**Work task**
Below are the records; work out how many lines among them contain "projections", and write nothing besides that number.

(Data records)
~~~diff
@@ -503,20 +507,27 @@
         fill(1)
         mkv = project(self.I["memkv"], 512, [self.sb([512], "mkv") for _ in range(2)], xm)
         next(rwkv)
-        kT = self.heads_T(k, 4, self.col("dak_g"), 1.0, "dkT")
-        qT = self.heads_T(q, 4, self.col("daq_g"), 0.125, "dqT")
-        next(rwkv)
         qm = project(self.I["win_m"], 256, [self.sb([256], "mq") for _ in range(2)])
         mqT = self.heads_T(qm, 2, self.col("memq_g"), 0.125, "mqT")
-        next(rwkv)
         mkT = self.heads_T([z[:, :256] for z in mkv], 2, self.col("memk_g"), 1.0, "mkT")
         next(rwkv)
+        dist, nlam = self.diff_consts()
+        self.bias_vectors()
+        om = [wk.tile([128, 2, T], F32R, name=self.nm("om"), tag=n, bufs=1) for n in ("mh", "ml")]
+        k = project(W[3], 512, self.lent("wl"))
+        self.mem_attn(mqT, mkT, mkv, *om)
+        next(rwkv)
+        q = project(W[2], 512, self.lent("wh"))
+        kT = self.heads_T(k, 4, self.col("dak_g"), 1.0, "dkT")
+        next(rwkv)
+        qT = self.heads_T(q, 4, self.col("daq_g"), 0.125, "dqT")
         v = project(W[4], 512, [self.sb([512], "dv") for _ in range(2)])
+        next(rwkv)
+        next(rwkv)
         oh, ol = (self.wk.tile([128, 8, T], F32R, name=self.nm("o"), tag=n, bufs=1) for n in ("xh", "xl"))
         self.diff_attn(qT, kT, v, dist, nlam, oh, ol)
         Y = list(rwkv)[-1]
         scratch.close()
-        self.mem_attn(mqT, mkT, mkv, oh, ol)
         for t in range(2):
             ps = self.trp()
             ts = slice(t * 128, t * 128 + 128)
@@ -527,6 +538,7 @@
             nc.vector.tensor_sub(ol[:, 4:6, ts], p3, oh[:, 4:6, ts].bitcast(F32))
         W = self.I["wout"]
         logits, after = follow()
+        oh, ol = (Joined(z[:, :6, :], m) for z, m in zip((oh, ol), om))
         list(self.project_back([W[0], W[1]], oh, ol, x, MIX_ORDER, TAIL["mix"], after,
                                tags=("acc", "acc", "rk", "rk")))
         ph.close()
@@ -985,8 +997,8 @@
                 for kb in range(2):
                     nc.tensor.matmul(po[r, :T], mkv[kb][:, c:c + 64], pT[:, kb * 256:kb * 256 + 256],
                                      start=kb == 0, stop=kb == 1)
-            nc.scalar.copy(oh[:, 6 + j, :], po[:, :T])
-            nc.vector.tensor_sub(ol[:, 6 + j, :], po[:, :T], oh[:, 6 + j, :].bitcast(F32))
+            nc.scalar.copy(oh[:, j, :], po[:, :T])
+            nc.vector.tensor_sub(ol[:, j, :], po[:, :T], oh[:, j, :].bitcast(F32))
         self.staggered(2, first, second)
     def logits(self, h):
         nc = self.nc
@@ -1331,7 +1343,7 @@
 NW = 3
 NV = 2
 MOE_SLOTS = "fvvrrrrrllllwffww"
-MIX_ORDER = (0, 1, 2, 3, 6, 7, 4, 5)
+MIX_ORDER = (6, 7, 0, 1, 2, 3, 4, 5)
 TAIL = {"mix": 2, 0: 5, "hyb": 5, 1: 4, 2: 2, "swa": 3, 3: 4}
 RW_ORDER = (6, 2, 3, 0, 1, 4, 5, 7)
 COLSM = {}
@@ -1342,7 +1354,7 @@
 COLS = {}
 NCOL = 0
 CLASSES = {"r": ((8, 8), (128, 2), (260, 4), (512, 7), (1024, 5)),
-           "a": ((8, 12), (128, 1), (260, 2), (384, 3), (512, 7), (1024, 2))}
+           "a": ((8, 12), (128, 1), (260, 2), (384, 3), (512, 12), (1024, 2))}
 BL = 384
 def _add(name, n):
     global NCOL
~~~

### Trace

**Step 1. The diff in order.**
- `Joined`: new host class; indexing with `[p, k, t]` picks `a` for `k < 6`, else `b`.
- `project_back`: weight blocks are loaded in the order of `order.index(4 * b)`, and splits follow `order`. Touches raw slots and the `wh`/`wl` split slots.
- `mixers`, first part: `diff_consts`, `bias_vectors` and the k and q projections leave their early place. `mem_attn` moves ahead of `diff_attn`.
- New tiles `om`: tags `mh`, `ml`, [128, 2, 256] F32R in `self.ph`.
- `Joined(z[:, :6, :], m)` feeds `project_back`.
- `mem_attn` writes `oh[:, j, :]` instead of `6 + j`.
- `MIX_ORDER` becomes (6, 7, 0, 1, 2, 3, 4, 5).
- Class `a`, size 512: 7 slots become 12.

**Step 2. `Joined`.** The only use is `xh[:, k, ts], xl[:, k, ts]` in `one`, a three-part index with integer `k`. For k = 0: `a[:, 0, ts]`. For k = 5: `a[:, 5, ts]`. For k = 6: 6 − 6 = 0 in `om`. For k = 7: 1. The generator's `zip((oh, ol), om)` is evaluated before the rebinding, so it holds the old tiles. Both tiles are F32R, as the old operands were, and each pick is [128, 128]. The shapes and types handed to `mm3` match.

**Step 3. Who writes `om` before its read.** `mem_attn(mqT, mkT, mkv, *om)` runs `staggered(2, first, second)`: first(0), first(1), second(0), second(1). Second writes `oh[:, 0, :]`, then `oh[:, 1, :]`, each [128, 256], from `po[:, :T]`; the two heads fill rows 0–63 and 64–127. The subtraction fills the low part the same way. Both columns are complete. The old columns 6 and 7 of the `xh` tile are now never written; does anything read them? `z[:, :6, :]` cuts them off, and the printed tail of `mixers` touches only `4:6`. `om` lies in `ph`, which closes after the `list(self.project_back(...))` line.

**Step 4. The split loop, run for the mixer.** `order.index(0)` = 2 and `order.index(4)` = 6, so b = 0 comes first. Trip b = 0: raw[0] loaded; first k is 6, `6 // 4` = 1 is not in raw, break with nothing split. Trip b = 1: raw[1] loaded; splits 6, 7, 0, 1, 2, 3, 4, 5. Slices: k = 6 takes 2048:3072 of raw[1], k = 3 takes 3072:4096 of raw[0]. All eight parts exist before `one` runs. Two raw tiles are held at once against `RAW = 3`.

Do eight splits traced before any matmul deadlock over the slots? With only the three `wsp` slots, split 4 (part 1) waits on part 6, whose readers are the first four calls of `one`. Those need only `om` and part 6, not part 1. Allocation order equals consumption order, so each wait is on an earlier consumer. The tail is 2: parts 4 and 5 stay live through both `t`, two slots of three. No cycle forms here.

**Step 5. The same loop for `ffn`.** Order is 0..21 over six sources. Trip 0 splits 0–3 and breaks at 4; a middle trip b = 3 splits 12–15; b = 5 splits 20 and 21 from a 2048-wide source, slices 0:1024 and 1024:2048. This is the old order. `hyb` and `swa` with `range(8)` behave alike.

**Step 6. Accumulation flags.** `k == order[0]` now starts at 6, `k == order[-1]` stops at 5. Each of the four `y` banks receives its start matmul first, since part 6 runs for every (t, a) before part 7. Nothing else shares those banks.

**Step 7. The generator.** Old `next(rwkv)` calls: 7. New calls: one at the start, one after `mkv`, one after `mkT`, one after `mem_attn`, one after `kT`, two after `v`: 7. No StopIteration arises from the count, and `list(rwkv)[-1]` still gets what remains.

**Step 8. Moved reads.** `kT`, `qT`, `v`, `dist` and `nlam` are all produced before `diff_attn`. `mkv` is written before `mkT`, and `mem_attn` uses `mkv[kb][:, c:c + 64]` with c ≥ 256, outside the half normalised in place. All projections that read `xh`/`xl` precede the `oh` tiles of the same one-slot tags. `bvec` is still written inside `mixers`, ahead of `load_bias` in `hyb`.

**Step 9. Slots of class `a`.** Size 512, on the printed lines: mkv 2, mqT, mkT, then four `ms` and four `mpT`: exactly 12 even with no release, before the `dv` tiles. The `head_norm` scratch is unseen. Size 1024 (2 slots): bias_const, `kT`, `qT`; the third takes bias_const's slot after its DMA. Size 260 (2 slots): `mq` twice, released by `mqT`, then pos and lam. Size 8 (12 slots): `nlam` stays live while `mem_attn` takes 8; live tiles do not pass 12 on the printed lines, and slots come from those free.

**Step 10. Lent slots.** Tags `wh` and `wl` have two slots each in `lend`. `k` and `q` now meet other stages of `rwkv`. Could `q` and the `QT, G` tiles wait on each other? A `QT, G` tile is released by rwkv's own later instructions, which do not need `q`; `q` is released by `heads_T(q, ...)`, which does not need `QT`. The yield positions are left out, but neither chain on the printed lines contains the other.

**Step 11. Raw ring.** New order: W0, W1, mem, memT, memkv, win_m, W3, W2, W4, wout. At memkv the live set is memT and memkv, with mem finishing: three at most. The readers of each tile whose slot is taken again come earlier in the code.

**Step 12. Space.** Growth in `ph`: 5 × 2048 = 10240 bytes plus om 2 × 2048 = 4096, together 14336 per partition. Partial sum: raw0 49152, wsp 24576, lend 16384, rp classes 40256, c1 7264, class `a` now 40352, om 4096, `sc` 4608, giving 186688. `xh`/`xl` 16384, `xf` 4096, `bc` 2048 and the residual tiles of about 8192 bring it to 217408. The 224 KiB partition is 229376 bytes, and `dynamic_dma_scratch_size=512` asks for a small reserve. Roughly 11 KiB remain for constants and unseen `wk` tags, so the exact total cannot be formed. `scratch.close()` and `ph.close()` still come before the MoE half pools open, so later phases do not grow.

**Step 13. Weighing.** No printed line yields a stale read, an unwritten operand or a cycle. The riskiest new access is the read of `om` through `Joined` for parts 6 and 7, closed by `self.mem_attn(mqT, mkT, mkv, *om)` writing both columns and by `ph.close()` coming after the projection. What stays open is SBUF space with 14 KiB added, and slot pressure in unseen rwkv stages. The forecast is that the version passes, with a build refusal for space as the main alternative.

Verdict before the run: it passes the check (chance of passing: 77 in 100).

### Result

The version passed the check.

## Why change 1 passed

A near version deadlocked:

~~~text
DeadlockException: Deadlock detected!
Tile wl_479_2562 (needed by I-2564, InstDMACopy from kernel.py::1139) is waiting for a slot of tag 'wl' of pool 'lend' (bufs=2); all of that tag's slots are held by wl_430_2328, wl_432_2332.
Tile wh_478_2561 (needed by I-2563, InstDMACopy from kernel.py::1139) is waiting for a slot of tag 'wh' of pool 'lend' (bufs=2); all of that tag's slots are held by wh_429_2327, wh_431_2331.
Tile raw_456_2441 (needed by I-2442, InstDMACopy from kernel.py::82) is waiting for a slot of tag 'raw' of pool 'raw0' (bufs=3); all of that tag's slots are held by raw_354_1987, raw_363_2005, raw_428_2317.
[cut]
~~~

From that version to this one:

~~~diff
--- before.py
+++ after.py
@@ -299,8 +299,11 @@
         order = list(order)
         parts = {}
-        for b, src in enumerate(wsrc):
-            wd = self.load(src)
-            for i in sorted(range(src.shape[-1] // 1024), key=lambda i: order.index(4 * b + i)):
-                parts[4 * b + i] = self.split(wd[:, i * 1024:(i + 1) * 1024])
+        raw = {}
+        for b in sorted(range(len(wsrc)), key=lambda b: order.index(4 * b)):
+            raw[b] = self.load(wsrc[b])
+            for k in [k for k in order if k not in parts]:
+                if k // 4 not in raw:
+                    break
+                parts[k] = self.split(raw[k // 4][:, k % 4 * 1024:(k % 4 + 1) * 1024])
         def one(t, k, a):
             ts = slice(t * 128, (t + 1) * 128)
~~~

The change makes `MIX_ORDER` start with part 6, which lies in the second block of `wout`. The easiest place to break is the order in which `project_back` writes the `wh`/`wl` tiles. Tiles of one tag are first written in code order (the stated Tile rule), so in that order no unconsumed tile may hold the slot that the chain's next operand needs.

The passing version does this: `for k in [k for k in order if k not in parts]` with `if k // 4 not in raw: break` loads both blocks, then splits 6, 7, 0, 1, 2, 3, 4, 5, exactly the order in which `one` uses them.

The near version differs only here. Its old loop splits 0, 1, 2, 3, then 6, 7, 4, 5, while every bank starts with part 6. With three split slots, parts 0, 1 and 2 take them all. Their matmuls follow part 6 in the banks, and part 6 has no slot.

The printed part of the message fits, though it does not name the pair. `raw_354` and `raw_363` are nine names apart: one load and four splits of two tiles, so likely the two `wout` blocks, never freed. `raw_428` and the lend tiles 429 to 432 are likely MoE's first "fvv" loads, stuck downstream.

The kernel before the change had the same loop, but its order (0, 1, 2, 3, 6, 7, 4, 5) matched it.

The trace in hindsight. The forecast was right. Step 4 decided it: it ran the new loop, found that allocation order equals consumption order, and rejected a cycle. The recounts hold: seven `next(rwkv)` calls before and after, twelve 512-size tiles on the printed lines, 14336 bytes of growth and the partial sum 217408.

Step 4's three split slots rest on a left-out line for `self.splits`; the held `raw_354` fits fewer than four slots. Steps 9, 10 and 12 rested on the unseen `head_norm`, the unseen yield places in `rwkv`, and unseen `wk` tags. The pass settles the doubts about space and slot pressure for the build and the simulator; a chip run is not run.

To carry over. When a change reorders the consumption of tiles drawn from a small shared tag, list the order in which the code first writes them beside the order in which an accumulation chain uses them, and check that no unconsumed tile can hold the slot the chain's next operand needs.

**Task output**
2